Assignment |
From the data below, set down exactly the lines between the one holding "## Change 3, on top of change 2" and the one holding "columns of zeros.", inclusive, and no others.

════════════════════

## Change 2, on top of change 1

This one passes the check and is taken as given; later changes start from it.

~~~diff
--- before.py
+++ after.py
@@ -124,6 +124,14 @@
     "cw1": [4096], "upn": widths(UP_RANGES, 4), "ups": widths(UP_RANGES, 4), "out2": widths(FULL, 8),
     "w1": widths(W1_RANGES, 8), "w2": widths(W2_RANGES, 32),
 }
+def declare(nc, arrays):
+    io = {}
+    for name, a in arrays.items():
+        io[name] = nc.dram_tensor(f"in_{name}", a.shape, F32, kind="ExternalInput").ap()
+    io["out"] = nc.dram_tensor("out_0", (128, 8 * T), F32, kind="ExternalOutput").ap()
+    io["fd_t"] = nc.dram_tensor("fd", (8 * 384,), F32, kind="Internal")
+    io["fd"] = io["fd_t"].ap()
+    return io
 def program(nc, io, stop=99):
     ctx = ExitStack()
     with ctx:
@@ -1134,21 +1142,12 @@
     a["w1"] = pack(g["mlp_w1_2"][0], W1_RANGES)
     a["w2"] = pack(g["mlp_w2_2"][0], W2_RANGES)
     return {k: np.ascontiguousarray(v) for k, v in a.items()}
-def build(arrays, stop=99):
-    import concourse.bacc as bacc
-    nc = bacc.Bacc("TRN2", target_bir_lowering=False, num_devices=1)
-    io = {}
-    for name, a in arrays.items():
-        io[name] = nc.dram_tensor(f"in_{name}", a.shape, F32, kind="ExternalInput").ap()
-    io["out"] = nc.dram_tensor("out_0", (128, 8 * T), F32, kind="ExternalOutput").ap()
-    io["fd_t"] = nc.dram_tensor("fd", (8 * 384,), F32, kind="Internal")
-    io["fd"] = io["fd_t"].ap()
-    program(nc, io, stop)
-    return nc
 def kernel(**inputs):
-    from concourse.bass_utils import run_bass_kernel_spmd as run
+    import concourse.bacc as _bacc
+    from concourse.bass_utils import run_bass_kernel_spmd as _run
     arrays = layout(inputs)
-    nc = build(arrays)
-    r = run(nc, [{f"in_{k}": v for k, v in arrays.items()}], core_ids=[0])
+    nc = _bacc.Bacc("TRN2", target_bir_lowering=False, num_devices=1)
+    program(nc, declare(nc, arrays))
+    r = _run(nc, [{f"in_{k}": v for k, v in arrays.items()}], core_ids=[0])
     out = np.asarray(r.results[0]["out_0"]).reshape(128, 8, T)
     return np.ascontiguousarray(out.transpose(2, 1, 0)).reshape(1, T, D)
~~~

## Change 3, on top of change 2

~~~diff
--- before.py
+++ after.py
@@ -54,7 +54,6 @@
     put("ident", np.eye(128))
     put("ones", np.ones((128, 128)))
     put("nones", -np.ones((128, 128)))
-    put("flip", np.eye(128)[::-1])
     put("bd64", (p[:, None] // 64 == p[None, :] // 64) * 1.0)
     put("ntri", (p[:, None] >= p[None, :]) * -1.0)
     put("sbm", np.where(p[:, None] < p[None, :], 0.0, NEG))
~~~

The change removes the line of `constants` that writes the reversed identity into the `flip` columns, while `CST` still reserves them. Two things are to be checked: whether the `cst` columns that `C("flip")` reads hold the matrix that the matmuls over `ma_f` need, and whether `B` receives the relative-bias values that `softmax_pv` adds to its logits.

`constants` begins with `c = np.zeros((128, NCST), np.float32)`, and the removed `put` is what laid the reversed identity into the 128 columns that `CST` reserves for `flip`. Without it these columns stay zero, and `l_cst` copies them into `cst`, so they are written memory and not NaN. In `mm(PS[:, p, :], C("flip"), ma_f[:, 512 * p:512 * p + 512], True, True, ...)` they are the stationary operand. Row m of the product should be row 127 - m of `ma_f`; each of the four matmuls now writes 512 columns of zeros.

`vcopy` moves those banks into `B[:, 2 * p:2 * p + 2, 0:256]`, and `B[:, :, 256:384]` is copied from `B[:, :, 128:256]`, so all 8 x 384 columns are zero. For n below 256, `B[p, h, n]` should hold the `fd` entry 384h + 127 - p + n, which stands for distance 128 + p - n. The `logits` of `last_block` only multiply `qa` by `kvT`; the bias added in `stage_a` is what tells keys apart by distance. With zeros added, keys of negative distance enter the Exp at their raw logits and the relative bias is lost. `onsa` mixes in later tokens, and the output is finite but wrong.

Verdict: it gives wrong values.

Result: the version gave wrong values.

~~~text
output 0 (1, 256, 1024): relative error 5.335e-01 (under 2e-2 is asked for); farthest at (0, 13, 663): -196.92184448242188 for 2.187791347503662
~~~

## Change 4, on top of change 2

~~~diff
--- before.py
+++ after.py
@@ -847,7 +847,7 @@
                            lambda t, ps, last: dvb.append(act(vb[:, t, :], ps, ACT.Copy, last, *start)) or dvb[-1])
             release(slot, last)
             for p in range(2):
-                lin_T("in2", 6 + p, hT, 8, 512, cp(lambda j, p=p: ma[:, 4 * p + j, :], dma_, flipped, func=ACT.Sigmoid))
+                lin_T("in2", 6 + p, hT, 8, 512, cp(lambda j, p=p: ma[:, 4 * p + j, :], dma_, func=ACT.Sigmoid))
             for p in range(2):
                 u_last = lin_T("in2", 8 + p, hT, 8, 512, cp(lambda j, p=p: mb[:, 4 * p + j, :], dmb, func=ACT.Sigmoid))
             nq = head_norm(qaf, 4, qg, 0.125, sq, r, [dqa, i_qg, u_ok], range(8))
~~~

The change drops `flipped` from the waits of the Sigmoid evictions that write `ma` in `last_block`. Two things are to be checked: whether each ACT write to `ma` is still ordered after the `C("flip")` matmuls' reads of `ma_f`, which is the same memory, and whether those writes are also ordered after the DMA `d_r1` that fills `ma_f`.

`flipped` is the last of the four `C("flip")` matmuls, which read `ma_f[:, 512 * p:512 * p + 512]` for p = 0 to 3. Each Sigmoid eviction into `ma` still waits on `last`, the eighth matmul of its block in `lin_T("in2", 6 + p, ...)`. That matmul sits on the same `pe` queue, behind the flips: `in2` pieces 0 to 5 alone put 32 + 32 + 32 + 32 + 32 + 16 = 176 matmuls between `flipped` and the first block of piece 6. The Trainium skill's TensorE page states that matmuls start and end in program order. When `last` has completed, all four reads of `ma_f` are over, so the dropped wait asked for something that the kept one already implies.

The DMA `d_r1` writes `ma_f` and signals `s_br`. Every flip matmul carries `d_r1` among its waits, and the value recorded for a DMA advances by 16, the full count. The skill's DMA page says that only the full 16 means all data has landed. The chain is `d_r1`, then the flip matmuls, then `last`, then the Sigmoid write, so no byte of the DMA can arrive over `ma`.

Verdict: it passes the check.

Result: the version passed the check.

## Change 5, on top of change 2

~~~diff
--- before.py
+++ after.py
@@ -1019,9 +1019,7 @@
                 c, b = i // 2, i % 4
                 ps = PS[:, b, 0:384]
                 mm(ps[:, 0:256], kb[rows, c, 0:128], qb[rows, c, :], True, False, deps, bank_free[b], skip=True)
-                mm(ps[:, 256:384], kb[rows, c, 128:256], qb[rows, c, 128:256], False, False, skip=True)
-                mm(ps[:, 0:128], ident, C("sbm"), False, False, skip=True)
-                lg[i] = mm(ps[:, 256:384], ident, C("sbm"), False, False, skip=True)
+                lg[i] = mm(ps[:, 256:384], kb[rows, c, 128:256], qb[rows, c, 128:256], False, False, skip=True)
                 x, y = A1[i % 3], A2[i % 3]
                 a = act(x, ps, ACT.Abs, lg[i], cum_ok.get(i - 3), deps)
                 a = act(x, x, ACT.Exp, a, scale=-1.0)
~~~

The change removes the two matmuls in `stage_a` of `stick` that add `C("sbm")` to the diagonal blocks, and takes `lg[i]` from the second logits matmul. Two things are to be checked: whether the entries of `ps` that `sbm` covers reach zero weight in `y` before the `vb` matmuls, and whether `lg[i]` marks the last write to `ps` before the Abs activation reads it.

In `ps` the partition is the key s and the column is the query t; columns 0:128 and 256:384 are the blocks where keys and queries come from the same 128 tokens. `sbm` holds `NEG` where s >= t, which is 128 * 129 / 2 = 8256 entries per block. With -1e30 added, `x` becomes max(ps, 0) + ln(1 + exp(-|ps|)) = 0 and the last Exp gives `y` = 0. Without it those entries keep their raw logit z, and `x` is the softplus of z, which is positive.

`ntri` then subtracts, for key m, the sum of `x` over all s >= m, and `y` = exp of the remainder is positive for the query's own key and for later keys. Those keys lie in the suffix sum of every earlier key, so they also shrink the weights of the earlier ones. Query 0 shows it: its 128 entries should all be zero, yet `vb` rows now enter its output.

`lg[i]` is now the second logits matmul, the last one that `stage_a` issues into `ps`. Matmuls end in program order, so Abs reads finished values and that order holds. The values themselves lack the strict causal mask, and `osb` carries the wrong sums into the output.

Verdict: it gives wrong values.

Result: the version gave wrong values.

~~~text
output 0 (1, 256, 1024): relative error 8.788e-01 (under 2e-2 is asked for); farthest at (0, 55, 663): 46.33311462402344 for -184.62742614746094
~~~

════════════════════

Answer to this problem |
## Change 3, on top of change 2

~~~diff
--- before.py
+++ after.py
@@ -54,7 +54,6 @@
     put("ident", np.eye(128))
     put("ones", np.ones((128, 128)))
     put("nones", -np.ones((128, 128)))
-    put("flip", np.eye(128)[::-1])
     put("bd64", (p[:, None] // 64 == p[None, :] // 64) * 1.0)
     put("ntri", (p[:, None] >= p[None, :]) * -1.0)
     put("sbm", np.where(p[:, None] < p[None, :], 0.0, NEG))
~~~

The change removes the line of `constants` that writes the reversed identity into the `flip` columns, while `CST` still reserves them. Two things are to be checked: whether the `cst` columns that `C("flip")` reads hold the matrix that the matmuls over `ma_f` need, and whether `B` receives the relative-bias values that `softmax_pv` adds to its logits.

`constants` begins with `c = np.zeros((128, NCST), np.float32)`, and the removed `put` is what laid the reversed identity into the 128 columns that `CST` reserves for `flip`. Without it these columns stay zero, and `l_cst` copies them into `cst`, so they are written memory and not NaN. In `mm(PS[:, p, :], C("flip"), ma_f[:, 512 * p:512 * p + 512], True, True, ...)` they are the stationary operand. Row m of the product should be row 127 - m of `ma_f`; each of the four matmuls now writes 512 columns of zeros.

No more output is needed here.